• Excerpted records:

• • •

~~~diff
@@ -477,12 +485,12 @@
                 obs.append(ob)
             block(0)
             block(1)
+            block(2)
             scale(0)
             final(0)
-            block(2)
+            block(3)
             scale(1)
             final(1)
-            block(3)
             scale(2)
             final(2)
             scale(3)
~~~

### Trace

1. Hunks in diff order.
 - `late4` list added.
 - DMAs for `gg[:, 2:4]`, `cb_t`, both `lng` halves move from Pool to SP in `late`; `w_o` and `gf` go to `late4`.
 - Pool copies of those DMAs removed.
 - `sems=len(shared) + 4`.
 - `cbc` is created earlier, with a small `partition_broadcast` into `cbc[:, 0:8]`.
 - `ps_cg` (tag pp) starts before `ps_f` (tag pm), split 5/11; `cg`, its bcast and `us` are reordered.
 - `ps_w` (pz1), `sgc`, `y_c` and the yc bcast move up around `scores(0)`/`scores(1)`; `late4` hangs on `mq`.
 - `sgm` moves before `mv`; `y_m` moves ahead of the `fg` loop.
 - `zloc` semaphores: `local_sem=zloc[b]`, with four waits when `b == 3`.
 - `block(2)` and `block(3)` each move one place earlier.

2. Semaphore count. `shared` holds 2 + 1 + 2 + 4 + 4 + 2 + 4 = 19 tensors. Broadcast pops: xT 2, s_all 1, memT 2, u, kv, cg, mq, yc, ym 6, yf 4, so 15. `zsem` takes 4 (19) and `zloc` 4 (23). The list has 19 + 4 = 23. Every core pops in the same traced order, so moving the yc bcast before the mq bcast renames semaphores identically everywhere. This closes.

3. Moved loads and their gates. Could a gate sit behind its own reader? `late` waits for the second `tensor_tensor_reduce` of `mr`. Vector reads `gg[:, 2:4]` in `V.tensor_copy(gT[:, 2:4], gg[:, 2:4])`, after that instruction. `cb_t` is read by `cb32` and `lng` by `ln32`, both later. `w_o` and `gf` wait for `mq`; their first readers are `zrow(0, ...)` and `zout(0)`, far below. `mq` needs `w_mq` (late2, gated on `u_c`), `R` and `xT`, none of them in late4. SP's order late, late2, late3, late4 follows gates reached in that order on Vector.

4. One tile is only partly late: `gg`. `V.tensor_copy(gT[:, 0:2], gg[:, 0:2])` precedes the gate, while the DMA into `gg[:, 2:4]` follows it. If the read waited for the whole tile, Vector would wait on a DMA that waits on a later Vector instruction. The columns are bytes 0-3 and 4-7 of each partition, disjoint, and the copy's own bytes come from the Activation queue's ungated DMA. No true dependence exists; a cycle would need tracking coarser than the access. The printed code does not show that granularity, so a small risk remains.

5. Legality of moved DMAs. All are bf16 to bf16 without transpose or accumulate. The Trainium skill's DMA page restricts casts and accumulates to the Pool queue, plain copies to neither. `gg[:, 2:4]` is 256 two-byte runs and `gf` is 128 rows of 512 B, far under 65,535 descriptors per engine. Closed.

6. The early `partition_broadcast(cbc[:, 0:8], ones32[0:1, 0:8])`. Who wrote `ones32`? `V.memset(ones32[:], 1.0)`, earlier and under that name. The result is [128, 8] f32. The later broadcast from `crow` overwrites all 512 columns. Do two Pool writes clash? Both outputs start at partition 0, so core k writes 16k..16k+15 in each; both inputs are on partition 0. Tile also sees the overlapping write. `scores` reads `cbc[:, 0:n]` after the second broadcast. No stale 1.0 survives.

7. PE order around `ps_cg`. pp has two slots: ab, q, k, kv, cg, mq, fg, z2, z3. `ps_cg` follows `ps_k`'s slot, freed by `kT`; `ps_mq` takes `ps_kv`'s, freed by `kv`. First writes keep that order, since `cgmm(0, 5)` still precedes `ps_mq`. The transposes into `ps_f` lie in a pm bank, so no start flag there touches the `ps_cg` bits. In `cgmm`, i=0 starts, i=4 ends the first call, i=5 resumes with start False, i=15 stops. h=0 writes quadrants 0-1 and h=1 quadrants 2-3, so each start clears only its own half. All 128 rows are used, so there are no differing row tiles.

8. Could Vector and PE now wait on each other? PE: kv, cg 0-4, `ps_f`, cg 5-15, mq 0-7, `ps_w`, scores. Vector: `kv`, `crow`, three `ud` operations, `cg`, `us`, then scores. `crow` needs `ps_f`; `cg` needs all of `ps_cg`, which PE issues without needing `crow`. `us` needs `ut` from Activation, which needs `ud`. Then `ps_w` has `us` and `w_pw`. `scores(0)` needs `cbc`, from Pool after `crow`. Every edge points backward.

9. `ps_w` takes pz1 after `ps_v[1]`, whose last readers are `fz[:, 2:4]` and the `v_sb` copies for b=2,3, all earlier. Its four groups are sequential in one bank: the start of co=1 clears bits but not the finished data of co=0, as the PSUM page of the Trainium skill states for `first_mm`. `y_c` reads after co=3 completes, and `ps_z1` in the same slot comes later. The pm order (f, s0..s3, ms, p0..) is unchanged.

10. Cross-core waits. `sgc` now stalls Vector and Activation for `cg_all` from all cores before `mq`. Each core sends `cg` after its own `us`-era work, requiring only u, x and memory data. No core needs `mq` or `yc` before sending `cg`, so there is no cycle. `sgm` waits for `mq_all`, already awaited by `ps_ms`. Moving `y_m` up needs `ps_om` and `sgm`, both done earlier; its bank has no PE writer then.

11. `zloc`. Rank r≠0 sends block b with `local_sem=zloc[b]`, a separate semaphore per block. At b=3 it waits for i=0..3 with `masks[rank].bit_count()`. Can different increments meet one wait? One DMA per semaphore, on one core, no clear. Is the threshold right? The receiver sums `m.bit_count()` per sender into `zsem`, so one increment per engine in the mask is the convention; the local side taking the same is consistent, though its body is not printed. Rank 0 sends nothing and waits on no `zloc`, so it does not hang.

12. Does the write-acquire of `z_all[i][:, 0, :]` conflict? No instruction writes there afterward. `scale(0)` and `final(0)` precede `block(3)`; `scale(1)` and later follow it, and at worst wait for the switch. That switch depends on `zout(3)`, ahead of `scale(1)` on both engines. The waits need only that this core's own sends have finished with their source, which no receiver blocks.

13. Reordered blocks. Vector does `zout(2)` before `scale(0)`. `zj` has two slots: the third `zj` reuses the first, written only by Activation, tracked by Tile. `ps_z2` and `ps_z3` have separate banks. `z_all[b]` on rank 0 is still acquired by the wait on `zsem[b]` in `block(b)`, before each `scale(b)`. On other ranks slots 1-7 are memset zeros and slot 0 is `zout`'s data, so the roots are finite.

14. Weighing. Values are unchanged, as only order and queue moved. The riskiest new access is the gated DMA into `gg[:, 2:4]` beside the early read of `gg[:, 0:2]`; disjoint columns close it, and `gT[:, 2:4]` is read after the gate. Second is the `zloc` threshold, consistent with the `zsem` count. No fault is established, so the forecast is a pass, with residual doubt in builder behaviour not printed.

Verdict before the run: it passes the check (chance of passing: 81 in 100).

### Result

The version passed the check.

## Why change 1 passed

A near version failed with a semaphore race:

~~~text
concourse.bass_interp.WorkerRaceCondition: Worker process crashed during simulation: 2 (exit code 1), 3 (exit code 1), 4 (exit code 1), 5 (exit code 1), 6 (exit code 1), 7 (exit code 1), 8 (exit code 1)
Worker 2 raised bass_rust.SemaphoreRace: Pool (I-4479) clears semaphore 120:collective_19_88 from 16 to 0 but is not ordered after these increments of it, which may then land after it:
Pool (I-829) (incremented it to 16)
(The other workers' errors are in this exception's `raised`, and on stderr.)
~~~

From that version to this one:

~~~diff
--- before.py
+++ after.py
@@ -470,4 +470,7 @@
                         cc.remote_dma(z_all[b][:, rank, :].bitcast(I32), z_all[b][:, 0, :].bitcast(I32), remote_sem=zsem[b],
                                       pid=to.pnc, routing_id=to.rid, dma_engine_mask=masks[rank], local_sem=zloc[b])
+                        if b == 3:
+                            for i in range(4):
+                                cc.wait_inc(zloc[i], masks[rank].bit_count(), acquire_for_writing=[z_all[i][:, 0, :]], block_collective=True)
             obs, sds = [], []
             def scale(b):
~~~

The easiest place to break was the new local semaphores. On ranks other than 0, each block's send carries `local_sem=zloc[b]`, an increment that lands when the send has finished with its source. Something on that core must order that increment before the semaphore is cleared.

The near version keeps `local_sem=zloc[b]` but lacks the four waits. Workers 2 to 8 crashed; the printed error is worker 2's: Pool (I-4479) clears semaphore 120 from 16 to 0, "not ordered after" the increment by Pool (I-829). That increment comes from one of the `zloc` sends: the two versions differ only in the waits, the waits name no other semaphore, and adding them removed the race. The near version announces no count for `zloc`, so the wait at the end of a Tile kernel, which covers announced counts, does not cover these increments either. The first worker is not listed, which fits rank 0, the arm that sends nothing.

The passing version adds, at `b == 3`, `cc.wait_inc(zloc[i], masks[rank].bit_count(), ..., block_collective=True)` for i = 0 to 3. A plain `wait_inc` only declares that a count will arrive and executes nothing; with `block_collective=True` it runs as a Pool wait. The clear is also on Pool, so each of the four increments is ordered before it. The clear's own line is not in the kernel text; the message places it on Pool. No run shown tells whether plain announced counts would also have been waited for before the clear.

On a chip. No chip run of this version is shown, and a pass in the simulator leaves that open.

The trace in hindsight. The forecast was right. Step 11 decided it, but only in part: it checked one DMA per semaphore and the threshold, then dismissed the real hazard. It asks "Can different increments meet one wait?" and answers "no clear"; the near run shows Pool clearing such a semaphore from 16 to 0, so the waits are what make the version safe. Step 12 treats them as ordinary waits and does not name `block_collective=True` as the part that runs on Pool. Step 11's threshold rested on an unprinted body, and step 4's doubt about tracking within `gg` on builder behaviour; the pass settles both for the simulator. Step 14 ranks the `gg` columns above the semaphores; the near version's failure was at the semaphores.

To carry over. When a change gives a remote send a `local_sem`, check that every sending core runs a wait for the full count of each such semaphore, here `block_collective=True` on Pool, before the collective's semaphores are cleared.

• • •

• Exercise brief: Which lines of the records above hold the word "shared"? Copy each one out.

• Result below:
 - `sems=len(shared) + 4`.
2. Semaphore count. `shared` holds 2 + 1 + 2 + 4 + 4 + 2 + 4 = 19 tensors. Broadcast pops: xT 2, s_all 1, memT 2, u, kv, cg, mq, yc, ym 6, yf 4, so 15. `zsem` takes 4 (19) and `zloc` 4 (23). The list has 19 + 4 = 23. Every core pops in the same traced order, so moving the yc bcast before the mq bcast renames semaphores identically everywhere. This closes.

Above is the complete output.